[Opening TASK MATERIAL section]

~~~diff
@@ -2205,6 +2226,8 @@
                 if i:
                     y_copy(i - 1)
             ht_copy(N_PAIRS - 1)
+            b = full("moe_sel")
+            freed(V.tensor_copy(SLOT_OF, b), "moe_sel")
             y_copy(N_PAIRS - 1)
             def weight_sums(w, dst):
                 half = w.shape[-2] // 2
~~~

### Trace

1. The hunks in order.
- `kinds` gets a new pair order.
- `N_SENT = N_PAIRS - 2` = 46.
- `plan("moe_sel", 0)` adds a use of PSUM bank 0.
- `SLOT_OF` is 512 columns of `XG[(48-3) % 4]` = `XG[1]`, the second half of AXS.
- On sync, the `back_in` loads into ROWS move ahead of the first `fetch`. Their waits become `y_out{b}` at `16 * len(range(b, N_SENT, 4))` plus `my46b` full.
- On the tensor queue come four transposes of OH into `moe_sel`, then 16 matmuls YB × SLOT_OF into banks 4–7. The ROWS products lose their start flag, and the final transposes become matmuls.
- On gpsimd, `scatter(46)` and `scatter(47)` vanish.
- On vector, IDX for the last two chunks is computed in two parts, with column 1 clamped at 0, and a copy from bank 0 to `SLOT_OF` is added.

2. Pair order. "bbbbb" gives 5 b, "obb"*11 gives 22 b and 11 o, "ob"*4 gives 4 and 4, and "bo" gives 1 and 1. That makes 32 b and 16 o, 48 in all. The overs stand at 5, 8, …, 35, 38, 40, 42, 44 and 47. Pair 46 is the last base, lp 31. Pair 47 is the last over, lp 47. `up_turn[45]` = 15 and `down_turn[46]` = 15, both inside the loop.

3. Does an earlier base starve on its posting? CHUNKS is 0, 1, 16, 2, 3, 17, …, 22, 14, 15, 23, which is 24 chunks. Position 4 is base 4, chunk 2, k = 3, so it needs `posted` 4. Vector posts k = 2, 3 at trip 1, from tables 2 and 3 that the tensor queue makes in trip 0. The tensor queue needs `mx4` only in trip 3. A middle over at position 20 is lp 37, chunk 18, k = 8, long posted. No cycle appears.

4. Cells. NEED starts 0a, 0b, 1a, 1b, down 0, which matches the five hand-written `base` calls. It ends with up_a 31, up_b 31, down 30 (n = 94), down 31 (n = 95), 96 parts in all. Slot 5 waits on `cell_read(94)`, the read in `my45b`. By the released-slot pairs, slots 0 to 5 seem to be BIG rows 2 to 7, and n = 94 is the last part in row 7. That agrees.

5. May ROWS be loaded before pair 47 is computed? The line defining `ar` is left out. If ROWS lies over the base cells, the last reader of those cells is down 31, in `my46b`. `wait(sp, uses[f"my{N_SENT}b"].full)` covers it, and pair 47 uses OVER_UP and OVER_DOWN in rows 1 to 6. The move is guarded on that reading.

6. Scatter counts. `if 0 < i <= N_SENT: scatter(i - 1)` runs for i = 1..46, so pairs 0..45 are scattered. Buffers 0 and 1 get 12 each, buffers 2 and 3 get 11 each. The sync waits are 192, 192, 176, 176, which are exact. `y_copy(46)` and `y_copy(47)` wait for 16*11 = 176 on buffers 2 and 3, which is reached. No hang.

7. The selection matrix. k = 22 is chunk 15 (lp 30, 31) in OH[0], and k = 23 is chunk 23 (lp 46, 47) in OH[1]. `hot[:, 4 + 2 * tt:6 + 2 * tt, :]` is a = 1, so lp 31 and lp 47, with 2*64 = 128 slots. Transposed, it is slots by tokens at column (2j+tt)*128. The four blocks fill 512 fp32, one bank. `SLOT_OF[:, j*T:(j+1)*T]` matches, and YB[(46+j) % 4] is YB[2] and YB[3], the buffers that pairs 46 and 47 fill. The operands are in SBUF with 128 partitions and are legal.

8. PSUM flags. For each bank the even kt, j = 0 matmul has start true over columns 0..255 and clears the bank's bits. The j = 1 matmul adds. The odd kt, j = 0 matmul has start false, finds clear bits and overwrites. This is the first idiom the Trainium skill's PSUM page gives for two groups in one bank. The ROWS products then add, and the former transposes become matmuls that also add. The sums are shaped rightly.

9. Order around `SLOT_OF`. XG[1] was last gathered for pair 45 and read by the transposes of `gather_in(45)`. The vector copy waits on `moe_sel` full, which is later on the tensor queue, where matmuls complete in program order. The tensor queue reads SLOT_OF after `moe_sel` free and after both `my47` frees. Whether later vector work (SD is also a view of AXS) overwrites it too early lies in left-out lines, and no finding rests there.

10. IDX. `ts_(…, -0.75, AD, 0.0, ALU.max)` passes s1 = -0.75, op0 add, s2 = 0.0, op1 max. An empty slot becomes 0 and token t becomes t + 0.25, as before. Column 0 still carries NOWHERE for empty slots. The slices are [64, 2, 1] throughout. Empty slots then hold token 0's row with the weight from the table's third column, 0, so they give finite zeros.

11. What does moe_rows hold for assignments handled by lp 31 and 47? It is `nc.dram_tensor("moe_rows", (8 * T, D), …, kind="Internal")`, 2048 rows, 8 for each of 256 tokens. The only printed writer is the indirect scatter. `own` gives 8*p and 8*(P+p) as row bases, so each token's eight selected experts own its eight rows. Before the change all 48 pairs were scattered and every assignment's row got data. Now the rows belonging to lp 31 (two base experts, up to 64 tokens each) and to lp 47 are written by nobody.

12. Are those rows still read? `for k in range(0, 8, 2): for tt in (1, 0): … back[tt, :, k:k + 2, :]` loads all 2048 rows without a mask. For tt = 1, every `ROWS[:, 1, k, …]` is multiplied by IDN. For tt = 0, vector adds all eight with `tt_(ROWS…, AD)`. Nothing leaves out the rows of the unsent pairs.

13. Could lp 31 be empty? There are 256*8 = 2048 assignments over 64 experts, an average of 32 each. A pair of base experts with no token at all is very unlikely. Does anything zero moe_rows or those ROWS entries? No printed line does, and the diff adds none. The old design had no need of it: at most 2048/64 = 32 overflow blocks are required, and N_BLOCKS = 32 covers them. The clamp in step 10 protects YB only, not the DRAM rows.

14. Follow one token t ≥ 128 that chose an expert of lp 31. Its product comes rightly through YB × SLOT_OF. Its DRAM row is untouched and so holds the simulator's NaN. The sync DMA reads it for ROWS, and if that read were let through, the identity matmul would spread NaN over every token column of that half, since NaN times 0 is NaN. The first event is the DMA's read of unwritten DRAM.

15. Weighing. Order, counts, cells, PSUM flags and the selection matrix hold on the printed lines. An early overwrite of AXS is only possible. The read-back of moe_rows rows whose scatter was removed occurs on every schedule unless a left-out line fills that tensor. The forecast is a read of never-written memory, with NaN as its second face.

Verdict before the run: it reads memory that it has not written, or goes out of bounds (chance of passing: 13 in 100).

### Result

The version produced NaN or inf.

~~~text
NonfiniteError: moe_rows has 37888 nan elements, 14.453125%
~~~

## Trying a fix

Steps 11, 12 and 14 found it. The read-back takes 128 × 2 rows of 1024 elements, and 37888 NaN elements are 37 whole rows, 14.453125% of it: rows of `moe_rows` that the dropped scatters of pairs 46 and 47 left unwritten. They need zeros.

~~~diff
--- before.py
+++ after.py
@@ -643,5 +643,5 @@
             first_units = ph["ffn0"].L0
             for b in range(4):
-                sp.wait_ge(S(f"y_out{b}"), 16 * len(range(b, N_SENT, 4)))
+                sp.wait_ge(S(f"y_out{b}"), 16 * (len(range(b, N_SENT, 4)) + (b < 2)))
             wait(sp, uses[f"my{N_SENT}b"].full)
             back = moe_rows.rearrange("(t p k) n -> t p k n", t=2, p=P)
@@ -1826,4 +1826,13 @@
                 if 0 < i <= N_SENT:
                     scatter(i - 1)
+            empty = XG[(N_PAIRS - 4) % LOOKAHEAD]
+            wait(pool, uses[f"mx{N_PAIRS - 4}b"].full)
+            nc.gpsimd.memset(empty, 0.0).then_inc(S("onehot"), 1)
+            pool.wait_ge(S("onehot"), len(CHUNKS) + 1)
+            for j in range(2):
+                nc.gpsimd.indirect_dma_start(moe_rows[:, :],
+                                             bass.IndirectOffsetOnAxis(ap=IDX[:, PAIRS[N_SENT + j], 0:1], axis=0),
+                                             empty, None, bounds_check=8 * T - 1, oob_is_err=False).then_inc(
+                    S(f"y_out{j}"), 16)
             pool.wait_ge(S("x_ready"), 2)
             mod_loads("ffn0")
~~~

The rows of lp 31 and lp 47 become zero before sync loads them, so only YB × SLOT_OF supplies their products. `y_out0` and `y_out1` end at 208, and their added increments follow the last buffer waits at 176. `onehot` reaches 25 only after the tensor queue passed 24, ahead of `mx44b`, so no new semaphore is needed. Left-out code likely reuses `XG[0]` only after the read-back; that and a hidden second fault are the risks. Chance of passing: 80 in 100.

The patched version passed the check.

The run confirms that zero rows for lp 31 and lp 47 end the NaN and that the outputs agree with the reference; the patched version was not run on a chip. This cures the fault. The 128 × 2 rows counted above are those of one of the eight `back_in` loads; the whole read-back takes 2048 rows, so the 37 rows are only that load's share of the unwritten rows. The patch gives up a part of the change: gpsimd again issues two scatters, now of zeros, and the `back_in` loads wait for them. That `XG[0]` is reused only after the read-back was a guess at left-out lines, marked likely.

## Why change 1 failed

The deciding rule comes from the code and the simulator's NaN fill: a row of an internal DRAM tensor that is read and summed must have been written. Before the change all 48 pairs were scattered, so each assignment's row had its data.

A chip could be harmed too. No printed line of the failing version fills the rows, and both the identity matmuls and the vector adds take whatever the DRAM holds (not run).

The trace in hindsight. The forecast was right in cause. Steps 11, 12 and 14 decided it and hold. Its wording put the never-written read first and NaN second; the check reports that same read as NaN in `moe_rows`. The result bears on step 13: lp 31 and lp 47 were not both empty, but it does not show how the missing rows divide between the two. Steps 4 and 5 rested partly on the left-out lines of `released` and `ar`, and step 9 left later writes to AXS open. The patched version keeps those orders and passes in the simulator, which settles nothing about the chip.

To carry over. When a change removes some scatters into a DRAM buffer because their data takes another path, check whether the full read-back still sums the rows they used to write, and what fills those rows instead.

[Closing TASK MATERIAL section]

INSTRUCTIONS FOR THE TASK: Give the number of lines that hold the word "memory" in these records, with nothing added.

OUTPUT FOR THIS EXERCISE: 2